Items from a dataset
=-=-=-=-=
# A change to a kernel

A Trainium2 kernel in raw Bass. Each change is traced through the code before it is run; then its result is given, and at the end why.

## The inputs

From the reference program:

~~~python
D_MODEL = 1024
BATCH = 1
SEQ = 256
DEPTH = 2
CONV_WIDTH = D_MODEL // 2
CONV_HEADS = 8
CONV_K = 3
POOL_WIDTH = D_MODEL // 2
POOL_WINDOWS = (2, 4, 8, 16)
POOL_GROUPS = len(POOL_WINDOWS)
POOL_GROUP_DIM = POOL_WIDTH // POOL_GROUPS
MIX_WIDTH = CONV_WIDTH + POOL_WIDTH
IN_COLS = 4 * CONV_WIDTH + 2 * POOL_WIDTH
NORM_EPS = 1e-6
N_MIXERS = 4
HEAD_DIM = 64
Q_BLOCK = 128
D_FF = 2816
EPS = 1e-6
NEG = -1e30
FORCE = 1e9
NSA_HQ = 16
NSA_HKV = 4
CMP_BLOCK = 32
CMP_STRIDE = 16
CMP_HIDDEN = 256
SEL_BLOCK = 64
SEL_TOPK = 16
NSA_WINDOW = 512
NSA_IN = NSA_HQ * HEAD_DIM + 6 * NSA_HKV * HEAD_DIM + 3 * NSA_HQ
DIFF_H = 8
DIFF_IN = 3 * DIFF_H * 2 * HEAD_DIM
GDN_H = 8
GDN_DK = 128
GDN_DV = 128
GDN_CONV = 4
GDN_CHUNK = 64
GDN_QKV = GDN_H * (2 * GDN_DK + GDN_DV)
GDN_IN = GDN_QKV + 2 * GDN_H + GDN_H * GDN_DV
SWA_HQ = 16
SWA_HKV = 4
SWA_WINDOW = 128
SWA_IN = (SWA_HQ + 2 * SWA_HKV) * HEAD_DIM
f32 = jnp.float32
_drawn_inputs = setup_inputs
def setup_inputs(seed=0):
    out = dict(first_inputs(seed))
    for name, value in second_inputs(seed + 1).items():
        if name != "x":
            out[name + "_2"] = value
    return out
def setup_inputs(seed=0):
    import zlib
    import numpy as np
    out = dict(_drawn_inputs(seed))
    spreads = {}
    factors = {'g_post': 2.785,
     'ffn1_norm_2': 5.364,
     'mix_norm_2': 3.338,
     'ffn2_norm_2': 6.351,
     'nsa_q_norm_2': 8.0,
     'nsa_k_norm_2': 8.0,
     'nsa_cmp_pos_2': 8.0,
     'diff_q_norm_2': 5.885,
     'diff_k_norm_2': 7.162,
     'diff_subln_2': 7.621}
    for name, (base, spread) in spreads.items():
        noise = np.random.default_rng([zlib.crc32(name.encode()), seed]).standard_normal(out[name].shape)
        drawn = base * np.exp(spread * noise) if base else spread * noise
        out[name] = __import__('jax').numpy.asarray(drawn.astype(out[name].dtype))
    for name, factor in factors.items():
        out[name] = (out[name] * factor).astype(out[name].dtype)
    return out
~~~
=-=-=-=-=
- _Exercise details_
Nothing beyond the line that contains "POOL_WIDTH = D_MODEL // 2" belongs in the answer; reproduce the entries exactly from their first line through it.

- _Solution for this task_
# A change to a kernel

A Trainium2 kernel in raw Bass. Each change is traced through the code before it is run; then its result is given, and at the end why.

## The inputs

From the reference program:

~~~python
D_MODEL = 1024
BATCH = 1
SEQ = 256
DEPTH = 2
CONV_WIDTH = D_MODEL // 2
CONV_HEADS = 8
CONV_K = 3
POOL_WIDTH = D_MODEL // 2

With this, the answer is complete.